■ Task item: Only the lines below from the one containing "The kernel became" to the one containing "- running side" should be repeated, both included and unchanged.

-----

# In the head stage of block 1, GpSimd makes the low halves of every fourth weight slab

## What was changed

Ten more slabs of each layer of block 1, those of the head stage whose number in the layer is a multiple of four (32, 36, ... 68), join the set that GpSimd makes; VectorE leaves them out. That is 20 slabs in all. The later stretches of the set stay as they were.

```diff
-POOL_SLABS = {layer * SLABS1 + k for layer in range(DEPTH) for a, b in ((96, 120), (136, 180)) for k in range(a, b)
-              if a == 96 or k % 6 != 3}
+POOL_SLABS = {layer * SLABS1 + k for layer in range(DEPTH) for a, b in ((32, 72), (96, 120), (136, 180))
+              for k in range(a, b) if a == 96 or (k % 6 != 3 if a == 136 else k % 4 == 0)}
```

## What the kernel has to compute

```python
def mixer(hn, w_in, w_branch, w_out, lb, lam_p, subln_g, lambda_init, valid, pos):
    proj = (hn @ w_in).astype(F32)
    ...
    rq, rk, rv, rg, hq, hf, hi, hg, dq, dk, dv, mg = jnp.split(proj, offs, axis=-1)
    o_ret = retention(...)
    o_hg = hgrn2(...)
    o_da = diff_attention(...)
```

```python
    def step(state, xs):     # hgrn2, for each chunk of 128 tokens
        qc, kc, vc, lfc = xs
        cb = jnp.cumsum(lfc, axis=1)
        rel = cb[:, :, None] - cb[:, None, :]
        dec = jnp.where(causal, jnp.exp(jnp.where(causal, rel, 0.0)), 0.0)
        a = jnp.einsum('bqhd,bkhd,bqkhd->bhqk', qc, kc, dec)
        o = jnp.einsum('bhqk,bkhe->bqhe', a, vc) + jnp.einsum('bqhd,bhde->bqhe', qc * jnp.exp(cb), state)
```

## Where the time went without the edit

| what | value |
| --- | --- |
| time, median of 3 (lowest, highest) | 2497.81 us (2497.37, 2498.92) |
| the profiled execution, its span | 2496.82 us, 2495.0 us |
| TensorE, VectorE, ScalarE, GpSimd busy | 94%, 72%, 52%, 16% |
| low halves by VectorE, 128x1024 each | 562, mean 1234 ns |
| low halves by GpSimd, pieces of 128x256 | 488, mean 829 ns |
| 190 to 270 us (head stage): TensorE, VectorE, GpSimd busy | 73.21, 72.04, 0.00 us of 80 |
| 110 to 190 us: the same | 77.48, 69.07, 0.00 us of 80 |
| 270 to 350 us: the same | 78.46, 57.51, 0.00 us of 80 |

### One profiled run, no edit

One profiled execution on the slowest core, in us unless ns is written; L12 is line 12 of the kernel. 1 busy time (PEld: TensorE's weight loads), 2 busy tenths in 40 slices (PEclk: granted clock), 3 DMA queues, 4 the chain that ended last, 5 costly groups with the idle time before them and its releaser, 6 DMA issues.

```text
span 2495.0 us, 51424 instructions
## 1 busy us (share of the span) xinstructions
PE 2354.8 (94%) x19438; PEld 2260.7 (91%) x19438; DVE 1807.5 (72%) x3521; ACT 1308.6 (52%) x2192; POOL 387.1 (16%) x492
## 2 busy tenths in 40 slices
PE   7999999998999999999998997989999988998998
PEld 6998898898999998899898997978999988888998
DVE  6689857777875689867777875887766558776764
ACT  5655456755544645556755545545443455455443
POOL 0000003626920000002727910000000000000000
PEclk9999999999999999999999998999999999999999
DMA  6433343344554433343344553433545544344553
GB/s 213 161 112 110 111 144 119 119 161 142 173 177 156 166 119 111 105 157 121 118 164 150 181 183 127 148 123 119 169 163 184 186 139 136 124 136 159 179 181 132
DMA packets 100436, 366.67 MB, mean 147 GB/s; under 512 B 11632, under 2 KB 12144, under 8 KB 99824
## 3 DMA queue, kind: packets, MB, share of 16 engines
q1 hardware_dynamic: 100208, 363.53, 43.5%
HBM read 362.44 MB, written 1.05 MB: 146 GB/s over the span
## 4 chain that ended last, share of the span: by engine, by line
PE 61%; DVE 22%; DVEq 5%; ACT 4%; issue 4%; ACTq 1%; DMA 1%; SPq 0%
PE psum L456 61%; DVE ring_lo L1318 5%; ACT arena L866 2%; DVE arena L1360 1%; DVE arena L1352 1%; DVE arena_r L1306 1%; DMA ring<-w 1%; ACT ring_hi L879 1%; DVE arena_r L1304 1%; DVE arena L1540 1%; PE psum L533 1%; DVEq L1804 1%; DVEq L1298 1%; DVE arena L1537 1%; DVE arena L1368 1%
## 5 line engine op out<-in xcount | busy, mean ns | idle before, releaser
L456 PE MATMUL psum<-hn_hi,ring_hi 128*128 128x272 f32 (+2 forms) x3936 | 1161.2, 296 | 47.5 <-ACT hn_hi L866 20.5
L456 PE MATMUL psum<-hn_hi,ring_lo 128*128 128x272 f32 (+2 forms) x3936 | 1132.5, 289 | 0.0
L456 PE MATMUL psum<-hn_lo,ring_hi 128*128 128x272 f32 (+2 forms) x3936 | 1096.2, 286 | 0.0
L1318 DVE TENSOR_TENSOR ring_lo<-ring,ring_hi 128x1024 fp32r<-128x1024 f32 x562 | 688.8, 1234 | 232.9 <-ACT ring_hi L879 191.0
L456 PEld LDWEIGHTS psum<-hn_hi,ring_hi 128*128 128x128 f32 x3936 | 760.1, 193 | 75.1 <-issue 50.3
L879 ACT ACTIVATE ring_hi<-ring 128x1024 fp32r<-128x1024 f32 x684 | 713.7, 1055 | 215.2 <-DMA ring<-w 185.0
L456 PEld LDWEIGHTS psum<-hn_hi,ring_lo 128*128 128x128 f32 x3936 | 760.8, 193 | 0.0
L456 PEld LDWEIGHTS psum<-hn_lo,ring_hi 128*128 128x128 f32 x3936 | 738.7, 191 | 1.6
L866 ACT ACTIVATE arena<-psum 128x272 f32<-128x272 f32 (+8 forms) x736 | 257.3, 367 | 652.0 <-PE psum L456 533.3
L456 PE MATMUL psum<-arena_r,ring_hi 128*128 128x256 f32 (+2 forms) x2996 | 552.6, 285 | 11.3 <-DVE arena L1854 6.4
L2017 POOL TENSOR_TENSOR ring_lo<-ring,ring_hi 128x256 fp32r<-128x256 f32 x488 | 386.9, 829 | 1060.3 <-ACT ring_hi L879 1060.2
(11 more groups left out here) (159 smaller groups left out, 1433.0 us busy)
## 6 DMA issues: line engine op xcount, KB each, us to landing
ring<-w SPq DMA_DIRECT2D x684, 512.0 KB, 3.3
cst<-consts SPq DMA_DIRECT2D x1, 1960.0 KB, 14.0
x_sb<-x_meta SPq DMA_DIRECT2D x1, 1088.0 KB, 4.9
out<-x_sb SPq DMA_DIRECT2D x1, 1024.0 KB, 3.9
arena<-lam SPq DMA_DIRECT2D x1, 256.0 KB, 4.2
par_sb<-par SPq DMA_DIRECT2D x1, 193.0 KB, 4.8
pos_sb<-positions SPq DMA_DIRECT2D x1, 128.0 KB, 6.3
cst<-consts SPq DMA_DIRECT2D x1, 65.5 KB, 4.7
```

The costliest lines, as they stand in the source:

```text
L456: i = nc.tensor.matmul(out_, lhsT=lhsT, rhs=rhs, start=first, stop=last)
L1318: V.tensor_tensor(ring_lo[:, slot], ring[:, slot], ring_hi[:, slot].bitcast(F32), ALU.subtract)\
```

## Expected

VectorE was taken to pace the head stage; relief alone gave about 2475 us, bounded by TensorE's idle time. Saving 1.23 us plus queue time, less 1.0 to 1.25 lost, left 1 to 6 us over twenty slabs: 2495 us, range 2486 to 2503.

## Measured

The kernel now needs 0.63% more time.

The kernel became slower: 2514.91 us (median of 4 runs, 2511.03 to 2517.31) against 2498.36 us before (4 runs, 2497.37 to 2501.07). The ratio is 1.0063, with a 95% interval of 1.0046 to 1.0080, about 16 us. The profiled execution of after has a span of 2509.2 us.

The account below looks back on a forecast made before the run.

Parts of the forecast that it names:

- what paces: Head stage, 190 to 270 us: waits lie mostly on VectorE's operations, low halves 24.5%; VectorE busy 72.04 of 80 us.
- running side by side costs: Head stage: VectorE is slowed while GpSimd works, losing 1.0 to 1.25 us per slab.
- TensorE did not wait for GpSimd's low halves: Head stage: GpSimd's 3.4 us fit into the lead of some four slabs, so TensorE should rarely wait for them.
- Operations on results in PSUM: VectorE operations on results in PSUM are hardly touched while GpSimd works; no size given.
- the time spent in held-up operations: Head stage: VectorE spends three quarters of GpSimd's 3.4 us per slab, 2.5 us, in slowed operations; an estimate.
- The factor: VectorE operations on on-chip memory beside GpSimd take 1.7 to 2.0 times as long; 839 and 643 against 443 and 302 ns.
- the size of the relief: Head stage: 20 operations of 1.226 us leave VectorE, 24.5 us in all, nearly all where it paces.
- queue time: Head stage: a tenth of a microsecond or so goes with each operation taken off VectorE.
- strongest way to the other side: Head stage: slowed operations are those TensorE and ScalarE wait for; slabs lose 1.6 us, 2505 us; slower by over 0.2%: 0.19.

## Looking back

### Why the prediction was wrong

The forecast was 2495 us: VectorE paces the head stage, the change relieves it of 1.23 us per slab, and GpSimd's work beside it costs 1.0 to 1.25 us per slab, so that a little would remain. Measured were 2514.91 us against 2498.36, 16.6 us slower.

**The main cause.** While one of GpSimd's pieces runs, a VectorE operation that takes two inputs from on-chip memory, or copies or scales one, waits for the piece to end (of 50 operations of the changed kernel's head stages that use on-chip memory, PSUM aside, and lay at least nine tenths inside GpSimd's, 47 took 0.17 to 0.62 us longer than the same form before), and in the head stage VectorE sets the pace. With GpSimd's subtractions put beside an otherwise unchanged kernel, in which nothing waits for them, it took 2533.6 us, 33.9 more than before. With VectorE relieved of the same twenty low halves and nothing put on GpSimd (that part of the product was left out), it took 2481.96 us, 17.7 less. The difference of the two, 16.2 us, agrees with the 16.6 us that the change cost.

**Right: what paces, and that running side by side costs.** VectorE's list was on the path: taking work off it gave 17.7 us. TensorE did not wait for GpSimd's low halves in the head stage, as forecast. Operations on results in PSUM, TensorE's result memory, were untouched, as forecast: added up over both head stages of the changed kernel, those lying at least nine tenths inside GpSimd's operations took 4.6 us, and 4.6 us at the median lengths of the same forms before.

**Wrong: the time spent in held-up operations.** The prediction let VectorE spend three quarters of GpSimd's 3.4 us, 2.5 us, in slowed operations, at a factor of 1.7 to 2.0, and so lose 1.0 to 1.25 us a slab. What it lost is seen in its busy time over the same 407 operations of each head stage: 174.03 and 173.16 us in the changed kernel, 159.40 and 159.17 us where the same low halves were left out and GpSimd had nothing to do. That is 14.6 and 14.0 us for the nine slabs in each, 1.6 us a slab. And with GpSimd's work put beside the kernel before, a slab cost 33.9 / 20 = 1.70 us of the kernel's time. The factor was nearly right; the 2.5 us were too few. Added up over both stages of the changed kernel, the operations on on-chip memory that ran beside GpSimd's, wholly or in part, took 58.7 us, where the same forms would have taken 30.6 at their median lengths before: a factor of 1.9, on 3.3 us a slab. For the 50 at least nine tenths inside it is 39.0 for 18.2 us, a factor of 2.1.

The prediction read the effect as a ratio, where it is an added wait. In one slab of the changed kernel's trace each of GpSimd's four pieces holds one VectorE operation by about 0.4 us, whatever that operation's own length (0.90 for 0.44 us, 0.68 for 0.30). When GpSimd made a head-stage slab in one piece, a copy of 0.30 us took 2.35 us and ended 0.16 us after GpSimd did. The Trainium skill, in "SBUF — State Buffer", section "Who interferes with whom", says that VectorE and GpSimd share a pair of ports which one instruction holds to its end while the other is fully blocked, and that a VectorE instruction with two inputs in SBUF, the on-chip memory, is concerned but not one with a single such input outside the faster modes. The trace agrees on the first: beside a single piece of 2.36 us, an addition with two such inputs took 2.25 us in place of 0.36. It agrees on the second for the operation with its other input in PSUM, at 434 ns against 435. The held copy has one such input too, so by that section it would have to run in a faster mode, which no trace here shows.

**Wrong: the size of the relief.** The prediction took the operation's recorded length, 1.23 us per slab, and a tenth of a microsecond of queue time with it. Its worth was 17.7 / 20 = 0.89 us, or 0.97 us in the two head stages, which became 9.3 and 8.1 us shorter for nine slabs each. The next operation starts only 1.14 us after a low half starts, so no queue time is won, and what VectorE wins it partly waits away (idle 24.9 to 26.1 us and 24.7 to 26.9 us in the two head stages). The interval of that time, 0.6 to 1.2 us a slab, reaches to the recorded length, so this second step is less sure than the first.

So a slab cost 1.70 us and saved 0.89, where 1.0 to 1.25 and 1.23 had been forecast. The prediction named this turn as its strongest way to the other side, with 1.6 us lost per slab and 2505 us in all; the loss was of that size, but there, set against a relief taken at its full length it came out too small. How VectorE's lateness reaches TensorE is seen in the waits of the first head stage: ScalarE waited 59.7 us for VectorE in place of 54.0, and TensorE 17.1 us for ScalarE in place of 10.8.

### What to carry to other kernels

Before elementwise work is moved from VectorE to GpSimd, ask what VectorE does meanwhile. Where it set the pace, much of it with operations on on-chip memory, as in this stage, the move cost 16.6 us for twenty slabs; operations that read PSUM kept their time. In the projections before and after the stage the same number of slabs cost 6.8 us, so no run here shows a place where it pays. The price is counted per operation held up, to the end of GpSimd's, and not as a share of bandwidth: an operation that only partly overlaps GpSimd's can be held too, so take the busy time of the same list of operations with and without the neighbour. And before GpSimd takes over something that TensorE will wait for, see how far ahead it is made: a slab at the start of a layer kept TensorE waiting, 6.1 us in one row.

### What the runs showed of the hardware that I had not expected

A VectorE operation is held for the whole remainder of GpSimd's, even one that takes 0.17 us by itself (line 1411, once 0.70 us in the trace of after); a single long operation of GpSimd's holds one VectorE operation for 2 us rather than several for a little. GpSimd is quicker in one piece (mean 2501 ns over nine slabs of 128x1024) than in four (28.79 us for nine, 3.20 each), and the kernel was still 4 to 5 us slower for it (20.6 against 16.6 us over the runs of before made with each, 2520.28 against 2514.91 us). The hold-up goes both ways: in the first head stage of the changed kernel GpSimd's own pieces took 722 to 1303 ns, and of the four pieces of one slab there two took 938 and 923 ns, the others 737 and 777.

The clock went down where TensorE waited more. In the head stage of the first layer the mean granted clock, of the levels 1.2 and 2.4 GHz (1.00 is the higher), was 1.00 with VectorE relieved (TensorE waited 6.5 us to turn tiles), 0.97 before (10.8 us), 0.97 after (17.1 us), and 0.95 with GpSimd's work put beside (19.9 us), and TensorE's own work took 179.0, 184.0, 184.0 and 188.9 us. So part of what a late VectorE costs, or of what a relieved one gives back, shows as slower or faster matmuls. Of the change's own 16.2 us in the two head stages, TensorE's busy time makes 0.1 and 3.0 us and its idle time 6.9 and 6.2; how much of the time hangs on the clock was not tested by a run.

-----

■ The answer:
The kernel became slower: 2514.91 us (median of 4 runs, 2511.03 to 2517.31) against 2498.36 us before (4 runs, 2497.37 to 2501.07). The ratio is 1.0063, with a 95% interval of 1.0046 to 1.0080, about 16 us. The profiled execution of after has a span of 2509.2 us.

The account below looks back on a forecast made before the run.

Parts of the forecast that it names:

- what paces: Head stage, 190 to 270 us: waits lie mostly on VectorE's operations, low halves 24.5%; VectorE busy 72.04 of 80 us.
- running side by side costs: Head stage: VectorE is slowed while GpSimd works, losing 1.0 to 1.25 us per slab.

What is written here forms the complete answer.